**PROBLEM**
Only certain lines below are wanted: those starting at the line containing "The old 11 and" and ending at the line containing "A chip would be harmed (not", both included, each retyped exactly.

**Data items**
<<<<

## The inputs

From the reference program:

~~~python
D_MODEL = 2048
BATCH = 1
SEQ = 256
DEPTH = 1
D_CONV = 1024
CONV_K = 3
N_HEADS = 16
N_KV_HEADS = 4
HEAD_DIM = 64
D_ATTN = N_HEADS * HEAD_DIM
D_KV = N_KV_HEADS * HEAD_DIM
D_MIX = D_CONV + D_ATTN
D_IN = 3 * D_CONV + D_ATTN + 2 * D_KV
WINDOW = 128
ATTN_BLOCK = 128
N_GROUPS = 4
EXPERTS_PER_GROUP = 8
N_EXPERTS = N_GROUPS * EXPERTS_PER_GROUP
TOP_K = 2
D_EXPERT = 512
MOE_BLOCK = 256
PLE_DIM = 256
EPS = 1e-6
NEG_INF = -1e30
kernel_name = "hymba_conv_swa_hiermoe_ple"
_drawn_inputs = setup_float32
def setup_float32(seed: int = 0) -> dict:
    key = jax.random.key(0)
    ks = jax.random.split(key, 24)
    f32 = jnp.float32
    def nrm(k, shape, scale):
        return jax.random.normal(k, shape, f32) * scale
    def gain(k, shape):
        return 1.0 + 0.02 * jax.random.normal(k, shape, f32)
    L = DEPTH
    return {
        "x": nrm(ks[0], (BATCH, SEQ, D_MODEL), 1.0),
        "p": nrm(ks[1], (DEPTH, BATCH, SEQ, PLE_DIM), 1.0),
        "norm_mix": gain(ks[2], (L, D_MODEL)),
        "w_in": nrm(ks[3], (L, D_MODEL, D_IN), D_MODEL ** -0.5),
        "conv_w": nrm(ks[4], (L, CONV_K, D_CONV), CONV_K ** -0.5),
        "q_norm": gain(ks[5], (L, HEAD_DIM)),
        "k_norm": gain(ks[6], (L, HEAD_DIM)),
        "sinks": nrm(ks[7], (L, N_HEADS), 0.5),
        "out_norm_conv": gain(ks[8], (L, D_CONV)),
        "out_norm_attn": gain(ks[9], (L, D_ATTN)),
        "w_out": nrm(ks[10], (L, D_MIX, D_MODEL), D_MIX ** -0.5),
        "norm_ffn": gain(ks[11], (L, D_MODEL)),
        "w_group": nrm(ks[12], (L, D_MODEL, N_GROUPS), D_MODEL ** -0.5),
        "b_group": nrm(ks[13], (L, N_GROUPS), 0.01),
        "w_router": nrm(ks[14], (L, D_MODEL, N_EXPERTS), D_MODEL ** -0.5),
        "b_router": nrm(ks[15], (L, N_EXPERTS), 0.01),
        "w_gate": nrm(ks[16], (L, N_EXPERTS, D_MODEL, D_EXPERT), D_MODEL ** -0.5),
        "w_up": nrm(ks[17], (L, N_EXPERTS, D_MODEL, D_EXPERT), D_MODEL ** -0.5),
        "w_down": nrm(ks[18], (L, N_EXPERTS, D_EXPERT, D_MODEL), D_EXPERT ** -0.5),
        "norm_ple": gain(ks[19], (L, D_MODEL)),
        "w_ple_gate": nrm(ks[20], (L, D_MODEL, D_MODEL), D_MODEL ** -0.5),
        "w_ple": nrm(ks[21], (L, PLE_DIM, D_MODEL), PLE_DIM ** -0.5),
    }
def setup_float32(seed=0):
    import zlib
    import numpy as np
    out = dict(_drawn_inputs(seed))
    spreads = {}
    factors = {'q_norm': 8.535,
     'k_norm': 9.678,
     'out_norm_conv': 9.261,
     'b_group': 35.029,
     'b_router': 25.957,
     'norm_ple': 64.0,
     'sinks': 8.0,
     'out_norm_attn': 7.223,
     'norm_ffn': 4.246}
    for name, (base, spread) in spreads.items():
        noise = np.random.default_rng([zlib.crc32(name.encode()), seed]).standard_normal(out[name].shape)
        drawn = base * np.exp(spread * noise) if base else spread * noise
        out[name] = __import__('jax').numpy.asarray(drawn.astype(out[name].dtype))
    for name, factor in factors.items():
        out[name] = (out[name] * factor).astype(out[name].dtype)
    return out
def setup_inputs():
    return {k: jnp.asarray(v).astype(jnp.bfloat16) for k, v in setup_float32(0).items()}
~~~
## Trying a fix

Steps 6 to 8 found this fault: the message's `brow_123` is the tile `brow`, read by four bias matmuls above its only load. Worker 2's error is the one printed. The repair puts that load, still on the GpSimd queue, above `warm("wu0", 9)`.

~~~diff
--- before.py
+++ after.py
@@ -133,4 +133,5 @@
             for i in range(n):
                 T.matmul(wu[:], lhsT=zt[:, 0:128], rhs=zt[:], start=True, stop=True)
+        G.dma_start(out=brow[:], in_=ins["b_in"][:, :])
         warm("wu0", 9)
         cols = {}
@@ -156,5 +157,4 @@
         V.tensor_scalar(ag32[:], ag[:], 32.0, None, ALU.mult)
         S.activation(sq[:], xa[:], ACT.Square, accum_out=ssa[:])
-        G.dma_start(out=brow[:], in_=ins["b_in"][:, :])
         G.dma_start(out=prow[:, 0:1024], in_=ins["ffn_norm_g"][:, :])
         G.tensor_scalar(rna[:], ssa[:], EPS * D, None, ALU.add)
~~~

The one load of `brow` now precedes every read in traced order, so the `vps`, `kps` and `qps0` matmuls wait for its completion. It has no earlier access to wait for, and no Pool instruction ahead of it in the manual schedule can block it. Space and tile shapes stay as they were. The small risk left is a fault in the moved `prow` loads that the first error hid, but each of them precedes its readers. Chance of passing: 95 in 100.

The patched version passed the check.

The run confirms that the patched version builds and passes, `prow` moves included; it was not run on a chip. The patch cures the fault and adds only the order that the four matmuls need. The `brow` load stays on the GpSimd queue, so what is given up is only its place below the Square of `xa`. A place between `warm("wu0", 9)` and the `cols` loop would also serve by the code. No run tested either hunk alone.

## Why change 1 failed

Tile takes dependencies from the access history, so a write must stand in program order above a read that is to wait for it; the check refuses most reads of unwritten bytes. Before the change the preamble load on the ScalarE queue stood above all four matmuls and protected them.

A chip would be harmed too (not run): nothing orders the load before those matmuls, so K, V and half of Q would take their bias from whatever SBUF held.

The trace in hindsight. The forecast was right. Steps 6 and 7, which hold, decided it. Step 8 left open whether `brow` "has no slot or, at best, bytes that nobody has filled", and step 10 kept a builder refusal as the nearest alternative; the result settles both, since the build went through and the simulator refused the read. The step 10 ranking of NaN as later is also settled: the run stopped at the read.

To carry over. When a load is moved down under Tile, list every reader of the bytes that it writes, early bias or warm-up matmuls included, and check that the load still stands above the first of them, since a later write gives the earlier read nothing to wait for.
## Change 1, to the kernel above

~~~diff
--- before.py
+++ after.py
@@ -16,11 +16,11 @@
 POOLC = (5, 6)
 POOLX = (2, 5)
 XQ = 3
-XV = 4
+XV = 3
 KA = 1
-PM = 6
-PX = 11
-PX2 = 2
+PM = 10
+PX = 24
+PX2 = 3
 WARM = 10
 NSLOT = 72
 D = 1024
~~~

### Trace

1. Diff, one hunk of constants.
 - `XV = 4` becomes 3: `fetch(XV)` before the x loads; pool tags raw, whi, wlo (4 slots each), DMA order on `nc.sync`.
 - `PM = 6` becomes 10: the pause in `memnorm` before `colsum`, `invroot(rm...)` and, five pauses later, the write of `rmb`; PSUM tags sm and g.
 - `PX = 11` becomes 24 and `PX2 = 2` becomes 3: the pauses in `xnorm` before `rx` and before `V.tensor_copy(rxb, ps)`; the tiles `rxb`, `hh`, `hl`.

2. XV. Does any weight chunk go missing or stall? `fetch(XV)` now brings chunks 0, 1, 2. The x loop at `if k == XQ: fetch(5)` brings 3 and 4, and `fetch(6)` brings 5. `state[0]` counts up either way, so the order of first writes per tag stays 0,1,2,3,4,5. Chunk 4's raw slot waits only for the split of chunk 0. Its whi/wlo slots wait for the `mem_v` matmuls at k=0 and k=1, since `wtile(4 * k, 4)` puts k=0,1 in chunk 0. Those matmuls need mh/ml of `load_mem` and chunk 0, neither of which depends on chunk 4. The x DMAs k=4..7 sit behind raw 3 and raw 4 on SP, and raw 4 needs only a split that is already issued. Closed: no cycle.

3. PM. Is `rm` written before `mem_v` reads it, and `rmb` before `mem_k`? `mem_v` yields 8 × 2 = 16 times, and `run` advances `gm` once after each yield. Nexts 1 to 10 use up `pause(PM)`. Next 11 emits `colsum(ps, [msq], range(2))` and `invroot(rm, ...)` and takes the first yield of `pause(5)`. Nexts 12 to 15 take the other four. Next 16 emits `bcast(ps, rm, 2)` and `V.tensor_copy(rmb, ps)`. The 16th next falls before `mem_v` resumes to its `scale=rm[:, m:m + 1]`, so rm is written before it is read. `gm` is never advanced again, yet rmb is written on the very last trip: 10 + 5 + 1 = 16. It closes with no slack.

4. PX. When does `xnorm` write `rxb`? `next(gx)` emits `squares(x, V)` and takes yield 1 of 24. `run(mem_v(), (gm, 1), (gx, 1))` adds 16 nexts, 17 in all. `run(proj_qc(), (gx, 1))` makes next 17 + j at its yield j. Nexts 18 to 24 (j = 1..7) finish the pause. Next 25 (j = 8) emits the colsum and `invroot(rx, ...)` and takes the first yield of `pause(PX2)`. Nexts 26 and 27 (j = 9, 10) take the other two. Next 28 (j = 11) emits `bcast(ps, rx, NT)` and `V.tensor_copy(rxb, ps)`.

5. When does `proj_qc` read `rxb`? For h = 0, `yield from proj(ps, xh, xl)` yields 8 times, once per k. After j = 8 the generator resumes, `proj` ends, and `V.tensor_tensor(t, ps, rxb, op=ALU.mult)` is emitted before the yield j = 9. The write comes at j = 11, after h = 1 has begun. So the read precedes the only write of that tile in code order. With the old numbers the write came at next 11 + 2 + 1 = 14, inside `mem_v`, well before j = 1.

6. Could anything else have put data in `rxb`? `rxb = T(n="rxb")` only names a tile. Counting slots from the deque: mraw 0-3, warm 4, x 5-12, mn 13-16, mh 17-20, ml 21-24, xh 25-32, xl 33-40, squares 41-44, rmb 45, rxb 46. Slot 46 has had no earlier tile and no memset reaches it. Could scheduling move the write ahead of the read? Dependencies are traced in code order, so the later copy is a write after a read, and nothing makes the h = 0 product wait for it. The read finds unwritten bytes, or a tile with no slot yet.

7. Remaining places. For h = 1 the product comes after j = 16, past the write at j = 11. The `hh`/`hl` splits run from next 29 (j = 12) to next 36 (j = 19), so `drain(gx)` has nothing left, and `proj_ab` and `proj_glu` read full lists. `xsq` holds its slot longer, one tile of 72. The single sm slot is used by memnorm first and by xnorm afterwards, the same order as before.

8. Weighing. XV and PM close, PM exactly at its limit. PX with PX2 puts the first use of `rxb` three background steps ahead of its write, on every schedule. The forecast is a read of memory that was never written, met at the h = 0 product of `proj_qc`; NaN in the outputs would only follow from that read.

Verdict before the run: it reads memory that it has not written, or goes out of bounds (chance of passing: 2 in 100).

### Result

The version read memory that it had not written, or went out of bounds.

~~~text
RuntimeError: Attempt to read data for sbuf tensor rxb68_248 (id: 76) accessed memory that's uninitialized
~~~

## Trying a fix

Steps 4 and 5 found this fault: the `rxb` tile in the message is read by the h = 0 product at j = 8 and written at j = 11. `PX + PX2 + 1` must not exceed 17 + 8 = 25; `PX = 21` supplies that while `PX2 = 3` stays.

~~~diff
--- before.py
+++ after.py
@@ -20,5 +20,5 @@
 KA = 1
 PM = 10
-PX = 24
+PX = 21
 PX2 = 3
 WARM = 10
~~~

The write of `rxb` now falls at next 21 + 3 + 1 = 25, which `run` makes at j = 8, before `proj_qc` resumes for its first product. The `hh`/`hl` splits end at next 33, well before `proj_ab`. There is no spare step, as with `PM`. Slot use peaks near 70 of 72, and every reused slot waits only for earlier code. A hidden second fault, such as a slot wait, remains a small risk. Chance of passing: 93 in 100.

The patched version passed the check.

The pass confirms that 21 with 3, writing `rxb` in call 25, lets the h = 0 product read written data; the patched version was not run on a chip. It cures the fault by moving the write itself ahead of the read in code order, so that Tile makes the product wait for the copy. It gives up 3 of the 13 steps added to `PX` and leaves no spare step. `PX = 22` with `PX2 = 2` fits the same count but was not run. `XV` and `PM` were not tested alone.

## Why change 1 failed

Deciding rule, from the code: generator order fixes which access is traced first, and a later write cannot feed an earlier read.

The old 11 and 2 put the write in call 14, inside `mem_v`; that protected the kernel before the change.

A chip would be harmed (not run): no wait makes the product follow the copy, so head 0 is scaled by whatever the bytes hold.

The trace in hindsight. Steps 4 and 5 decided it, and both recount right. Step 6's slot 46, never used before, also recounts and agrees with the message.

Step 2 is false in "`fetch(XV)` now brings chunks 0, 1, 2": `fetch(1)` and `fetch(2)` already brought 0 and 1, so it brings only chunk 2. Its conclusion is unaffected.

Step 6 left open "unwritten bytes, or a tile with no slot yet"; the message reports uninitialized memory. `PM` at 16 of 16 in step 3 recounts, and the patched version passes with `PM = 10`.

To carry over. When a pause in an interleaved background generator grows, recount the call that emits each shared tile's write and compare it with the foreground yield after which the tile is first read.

>>>>

**WRITTEN SOLUTION**
The old 11 and 2 put the write in call 14, inside `mem_v`; that protected the kernel before the change.

A chip would be harmed (not run): no wait makes the product follow the copy, so head 0 is scaled by whatever the bytes hold.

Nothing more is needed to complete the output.